§ **Brief**
Do any lines in the data below contain "name"? If so, copy every one of them.

§ **Collected data entries**
>>

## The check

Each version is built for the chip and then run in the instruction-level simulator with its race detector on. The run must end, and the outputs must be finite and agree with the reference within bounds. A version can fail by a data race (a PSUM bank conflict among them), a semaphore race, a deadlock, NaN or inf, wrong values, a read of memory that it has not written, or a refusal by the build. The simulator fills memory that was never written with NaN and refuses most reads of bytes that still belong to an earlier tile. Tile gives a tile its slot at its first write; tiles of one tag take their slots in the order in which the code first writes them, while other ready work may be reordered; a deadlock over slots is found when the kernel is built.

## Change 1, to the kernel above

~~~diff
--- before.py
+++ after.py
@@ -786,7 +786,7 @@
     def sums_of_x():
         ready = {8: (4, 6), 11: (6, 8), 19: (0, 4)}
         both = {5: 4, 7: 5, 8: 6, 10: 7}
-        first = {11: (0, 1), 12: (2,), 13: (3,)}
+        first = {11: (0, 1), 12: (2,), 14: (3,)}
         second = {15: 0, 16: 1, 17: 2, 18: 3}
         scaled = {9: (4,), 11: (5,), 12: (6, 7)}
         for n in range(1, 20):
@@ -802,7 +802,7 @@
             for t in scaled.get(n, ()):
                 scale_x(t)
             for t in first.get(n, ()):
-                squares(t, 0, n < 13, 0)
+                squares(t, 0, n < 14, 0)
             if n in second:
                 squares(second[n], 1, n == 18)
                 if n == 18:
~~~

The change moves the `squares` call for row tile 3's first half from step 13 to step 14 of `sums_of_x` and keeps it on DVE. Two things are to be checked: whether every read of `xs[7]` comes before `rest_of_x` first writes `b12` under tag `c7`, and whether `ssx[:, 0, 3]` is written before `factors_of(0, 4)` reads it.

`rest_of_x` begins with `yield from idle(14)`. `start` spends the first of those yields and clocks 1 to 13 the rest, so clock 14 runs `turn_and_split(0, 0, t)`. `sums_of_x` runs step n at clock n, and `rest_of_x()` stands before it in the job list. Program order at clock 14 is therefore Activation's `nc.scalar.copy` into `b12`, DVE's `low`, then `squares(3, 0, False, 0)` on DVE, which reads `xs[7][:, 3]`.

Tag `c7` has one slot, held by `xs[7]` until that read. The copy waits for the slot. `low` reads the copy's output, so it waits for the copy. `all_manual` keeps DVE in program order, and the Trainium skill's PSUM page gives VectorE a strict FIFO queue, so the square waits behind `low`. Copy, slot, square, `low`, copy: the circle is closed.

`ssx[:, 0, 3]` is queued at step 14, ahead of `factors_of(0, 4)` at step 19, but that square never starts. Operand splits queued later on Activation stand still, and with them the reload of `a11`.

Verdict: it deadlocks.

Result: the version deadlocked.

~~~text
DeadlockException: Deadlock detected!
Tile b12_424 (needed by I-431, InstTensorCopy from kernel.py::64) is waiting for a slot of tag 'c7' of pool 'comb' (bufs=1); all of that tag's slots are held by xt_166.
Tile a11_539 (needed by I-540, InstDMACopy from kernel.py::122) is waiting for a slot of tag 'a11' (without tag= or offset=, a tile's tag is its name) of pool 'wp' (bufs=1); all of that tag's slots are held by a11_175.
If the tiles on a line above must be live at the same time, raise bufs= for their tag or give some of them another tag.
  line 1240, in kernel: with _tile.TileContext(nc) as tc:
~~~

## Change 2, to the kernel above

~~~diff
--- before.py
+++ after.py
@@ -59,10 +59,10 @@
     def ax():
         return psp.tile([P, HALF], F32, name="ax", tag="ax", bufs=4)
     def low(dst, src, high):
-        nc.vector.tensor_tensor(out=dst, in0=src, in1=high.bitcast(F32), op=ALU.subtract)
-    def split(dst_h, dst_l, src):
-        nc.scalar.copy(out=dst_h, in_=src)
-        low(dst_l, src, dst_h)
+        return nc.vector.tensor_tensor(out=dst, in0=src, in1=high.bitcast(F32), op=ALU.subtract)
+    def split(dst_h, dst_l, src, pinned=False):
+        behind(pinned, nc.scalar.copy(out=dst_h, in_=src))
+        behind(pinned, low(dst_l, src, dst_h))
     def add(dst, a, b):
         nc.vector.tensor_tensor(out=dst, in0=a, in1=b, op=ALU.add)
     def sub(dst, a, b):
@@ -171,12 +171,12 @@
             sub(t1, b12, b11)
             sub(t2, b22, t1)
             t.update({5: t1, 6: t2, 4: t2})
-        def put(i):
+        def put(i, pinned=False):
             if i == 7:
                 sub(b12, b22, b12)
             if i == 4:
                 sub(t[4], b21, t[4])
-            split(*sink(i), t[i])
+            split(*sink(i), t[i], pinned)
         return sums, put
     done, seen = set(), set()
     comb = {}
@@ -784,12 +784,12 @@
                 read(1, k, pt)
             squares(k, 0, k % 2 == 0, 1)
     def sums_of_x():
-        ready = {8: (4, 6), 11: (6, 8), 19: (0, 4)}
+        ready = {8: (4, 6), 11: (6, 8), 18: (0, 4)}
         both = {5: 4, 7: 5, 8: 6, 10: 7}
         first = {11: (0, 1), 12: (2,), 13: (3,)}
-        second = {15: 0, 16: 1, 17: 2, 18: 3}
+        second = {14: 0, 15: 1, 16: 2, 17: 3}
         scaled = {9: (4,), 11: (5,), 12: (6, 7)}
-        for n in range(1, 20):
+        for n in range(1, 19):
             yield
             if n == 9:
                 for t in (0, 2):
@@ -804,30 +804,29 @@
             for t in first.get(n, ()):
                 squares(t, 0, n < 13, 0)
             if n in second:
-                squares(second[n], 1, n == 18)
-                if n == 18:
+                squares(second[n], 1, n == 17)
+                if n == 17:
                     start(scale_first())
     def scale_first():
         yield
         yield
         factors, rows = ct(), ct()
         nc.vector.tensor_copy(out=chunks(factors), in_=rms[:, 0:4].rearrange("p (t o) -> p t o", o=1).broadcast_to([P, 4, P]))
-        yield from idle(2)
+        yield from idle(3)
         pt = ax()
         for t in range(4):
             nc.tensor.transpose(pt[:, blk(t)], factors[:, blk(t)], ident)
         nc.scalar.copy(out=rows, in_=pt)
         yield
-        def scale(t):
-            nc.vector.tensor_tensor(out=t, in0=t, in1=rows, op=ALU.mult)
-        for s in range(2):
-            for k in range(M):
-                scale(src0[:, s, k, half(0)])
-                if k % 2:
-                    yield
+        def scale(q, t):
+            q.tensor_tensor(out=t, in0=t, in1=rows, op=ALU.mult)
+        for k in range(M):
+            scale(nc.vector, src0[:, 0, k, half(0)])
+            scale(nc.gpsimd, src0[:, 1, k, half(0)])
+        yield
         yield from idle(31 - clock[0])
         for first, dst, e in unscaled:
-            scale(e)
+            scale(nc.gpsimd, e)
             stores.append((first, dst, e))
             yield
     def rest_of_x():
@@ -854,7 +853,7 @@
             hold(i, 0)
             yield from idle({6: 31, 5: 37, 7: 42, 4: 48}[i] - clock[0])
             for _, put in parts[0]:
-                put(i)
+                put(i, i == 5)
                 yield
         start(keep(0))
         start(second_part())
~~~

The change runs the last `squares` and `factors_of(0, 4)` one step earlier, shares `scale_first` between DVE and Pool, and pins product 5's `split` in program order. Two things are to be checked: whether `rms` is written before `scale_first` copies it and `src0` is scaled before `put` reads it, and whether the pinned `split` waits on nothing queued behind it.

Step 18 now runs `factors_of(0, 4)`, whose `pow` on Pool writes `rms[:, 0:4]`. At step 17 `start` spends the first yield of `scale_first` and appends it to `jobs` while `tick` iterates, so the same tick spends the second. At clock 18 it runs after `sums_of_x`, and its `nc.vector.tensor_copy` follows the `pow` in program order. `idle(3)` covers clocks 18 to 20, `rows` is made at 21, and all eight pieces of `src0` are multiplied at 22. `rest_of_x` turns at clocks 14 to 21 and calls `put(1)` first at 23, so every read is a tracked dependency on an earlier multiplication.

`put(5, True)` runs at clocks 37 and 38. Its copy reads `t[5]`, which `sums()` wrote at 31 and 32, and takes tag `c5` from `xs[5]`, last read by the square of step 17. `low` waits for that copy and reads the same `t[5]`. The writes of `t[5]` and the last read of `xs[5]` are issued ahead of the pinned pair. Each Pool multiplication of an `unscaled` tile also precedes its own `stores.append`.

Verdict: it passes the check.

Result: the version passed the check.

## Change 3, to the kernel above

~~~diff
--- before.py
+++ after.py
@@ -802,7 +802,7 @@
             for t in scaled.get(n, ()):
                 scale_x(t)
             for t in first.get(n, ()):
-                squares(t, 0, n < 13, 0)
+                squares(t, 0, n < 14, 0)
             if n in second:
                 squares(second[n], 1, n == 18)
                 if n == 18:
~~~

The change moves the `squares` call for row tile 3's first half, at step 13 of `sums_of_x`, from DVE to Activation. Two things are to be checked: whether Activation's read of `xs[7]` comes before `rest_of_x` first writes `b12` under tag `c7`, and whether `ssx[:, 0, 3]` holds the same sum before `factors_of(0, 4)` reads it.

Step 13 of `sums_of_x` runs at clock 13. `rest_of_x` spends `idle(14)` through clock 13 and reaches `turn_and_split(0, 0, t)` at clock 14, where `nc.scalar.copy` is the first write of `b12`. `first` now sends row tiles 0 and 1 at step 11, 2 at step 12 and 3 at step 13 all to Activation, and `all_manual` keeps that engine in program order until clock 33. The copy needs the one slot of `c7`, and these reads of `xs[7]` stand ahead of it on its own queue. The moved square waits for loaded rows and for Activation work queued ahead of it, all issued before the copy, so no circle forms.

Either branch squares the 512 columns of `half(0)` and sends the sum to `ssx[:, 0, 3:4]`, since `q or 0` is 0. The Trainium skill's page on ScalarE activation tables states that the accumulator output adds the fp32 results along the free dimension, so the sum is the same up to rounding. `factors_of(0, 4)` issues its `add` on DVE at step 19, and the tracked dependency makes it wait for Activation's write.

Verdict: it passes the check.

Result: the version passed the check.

<<

§ **Solution to this task**
Tile a11_539 (needed by I-540, InstDMACopy from kernel.py::122) is waiting for a slot of tag 'a11' (without tag= or offset=, a tile's tag is its name) of pool 'wp' (bufs=1); all of that tag's slots are held by a11_175.
         return psp.tile([P, HALF], F32, name="ax", tag="ax", bufs=4)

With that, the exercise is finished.